### Your instructions
Every line below that holds "dtype" must be copied.

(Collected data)
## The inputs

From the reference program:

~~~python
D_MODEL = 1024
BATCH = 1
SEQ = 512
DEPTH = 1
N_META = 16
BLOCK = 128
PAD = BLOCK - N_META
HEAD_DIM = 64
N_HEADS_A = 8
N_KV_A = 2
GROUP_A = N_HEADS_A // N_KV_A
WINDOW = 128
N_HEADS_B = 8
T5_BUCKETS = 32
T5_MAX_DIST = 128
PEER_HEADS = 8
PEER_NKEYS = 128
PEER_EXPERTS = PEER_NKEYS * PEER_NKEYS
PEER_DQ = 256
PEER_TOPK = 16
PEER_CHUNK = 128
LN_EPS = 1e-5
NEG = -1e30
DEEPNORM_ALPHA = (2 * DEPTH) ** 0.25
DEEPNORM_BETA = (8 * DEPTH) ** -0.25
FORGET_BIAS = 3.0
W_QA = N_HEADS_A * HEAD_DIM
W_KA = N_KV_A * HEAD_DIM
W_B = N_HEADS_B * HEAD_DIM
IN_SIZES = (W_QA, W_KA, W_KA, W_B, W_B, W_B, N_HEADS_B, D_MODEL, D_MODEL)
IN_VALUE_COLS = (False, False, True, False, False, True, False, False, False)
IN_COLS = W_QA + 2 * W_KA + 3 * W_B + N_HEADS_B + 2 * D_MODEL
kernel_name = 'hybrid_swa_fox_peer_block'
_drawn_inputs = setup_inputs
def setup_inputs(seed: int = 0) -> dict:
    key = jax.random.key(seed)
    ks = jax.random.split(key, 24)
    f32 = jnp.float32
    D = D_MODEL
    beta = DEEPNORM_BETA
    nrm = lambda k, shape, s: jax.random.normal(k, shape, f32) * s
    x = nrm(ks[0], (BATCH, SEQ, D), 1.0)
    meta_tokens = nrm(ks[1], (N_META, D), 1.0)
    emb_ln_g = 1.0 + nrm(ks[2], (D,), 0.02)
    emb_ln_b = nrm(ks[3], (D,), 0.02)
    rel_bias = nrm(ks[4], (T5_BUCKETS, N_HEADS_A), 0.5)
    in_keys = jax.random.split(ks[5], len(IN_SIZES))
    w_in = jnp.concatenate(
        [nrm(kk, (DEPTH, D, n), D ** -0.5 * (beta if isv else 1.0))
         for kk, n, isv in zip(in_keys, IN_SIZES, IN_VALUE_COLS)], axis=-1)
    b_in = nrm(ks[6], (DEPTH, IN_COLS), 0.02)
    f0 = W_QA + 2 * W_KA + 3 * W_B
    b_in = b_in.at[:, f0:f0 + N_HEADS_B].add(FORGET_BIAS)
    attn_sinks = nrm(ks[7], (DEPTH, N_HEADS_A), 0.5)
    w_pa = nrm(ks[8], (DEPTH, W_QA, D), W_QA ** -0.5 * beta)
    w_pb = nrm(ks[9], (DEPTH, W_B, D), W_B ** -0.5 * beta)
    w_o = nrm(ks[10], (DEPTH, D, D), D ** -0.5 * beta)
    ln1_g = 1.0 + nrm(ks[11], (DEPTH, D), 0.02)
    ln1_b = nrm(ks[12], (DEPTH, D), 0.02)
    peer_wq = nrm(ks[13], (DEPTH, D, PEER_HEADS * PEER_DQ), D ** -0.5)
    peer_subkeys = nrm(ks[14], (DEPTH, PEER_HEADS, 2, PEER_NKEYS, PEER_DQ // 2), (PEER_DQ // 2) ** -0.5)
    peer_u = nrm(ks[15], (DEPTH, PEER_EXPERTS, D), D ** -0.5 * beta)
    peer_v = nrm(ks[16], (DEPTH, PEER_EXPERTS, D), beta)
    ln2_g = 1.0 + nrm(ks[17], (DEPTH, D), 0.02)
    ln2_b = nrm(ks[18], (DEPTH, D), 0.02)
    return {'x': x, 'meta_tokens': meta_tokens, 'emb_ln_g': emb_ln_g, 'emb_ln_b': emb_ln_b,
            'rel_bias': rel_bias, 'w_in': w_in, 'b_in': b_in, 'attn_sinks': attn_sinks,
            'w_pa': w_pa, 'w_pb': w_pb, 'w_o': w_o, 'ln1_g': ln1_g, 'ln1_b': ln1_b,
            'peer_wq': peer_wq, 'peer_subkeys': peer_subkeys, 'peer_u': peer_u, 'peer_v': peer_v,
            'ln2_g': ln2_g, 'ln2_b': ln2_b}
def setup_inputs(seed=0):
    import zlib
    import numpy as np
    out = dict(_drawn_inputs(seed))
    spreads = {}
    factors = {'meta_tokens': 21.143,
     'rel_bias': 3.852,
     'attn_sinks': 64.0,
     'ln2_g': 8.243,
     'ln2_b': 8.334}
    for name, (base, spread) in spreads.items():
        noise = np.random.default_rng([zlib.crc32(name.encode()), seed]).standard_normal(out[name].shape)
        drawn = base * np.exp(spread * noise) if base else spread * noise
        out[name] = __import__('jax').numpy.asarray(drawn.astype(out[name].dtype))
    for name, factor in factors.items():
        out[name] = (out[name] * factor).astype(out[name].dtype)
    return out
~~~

### Answer to the problem
        out[name] = __import__('jax').numpy.asarray(drawn.astype(out[name].dtype))
        out[name] = (out[name] * factor).astype(out[name].dtype)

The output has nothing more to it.